• Given data
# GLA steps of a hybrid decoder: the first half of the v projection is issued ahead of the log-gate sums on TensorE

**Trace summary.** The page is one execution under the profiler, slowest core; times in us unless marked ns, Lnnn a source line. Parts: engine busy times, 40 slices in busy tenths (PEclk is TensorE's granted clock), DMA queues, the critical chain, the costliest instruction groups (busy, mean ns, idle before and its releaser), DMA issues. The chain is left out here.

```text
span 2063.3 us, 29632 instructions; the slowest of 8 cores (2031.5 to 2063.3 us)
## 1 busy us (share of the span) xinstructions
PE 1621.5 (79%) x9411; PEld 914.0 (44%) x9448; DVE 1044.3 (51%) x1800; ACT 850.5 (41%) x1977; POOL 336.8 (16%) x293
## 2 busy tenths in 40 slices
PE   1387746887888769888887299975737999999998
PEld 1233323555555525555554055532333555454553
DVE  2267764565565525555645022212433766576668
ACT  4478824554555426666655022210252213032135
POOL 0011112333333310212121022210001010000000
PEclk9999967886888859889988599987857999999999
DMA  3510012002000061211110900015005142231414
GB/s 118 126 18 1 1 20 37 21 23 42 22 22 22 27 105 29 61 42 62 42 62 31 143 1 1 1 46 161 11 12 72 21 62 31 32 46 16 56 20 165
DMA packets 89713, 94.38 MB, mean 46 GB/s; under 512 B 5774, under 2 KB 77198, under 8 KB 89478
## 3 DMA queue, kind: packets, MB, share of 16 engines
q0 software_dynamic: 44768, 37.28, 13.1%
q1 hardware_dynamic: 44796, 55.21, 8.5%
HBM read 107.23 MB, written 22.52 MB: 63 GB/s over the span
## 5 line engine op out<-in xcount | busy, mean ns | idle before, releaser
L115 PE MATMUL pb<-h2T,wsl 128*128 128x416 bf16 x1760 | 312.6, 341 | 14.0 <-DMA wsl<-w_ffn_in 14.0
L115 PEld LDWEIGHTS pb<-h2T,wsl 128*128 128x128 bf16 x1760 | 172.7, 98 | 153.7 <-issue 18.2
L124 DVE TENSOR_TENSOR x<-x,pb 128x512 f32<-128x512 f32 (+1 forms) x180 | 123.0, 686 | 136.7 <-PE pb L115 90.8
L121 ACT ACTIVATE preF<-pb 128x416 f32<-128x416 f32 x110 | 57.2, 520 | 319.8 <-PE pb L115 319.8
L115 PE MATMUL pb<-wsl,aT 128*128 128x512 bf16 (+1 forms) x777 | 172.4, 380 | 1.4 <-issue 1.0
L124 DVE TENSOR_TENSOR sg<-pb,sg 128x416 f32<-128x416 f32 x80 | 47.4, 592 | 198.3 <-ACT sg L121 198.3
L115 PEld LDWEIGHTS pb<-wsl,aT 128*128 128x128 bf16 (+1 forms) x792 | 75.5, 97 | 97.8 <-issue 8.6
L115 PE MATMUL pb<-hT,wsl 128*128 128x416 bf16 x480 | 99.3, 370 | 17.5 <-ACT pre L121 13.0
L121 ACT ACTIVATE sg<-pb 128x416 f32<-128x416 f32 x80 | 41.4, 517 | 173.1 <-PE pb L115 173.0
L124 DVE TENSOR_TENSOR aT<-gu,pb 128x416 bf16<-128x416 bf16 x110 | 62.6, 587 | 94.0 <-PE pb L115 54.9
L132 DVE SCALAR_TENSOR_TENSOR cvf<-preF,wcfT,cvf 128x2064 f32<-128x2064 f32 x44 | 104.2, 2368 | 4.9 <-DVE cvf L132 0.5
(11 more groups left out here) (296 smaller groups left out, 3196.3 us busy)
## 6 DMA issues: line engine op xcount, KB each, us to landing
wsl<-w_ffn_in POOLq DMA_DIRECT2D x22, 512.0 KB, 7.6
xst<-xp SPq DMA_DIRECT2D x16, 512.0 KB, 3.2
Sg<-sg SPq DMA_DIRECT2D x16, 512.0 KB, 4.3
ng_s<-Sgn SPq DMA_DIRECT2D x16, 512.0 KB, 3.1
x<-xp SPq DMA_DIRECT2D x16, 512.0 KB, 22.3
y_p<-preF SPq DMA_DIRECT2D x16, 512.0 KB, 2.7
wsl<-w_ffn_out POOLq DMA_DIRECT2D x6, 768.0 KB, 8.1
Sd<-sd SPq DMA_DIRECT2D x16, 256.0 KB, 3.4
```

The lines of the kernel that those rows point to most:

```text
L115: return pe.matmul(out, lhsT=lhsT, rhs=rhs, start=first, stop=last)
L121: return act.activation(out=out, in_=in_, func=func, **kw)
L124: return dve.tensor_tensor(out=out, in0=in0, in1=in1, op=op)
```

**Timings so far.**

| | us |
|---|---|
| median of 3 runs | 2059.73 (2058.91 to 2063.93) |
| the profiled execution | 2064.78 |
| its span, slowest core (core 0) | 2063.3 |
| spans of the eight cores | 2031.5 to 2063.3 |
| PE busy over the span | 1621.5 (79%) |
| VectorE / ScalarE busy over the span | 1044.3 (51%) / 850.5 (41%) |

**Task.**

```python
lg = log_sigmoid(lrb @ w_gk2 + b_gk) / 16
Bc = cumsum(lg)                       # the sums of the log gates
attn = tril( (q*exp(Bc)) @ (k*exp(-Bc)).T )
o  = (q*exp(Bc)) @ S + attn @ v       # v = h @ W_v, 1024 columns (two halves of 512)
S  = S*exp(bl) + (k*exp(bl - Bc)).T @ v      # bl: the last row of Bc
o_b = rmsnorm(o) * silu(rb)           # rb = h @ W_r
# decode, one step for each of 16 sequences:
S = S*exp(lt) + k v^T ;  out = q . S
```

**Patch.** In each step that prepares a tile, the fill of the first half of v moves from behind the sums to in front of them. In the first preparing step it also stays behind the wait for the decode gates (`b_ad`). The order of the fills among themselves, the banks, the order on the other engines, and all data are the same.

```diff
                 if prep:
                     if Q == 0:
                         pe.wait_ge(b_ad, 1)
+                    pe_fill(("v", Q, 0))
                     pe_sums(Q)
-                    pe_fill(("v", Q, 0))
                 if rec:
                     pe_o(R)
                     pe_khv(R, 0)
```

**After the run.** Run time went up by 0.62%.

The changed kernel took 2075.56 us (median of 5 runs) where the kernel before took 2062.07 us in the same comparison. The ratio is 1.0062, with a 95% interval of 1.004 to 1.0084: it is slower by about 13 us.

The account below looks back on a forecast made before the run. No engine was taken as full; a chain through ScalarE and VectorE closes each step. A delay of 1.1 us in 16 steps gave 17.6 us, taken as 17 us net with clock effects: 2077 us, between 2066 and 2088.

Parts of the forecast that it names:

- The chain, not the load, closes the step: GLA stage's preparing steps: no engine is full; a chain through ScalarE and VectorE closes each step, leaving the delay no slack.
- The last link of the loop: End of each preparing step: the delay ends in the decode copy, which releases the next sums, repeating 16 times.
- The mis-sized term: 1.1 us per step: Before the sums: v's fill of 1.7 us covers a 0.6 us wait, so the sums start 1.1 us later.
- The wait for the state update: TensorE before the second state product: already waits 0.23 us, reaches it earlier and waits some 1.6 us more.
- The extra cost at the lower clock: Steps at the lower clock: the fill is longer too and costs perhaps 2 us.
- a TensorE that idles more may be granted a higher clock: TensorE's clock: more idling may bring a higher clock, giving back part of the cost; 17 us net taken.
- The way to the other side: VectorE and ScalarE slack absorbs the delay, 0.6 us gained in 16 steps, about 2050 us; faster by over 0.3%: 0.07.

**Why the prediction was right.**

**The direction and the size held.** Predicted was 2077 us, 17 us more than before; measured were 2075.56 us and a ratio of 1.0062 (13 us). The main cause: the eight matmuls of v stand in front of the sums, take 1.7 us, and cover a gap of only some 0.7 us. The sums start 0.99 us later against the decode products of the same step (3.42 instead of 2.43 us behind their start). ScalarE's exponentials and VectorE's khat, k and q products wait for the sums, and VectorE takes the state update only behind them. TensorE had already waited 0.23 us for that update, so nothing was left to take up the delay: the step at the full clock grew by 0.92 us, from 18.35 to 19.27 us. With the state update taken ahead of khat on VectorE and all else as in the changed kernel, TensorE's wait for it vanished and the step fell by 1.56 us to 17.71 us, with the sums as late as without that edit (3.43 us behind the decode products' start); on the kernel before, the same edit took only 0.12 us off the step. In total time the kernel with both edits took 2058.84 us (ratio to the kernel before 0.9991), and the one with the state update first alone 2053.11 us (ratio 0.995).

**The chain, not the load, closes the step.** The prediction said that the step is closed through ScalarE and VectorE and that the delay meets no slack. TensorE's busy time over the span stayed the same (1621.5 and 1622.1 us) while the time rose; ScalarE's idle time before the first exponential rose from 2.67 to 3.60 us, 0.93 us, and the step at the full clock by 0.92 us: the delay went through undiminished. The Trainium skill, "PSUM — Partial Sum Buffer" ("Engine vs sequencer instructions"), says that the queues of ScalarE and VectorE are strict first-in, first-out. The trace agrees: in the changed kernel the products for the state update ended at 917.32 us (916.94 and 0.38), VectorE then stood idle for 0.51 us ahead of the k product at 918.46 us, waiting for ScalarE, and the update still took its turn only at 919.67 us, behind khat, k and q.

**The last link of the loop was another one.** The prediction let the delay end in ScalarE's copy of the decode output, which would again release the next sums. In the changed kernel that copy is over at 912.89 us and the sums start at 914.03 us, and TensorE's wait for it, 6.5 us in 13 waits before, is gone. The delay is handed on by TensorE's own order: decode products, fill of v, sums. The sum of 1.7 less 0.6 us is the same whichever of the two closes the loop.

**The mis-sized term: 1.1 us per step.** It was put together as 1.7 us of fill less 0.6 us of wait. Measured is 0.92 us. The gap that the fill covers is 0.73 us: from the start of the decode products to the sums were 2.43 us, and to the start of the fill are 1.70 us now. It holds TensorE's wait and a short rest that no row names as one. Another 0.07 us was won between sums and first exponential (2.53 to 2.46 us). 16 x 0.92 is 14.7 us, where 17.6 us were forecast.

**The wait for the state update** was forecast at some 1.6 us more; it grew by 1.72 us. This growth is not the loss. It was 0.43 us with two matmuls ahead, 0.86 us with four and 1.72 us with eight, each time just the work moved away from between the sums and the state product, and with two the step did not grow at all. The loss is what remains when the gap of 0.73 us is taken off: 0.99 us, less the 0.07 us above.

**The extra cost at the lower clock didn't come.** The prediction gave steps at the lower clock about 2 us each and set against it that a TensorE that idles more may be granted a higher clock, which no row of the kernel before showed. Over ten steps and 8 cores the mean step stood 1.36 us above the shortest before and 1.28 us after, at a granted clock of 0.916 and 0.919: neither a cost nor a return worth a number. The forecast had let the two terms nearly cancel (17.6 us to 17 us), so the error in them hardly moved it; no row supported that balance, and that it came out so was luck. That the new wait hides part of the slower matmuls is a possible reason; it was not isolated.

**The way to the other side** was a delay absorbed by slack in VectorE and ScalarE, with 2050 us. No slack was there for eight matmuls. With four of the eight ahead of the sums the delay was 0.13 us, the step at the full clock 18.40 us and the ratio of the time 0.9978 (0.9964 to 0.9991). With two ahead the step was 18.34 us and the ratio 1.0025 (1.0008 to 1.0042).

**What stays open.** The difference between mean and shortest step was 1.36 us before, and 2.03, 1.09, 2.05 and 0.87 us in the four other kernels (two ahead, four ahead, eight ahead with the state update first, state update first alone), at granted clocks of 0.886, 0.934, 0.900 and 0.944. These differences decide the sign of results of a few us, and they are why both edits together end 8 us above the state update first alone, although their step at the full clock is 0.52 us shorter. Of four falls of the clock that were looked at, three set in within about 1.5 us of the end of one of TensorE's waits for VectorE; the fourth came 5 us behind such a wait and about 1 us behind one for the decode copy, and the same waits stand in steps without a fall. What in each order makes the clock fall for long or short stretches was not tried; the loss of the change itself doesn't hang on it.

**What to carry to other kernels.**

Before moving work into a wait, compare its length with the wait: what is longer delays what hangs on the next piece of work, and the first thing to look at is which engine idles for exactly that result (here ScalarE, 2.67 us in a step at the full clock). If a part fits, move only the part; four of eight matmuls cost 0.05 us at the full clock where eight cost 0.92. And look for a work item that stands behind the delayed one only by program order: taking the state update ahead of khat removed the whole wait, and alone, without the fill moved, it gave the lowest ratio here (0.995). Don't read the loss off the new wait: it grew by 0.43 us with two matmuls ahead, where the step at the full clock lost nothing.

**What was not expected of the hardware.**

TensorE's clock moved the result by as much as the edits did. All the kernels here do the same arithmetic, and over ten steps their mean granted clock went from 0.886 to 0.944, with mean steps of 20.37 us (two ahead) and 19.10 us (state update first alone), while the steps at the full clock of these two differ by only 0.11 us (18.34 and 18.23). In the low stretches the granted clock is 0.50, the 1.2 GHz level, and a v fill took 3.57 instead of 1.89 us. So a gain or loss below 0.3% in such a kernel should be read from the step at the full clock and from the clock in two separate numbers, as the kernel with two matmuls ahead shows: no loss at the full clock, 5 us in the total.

• What you have to do
Only a number is expected here: the count of lines in the listing that hold the string "issues".

• Task response
2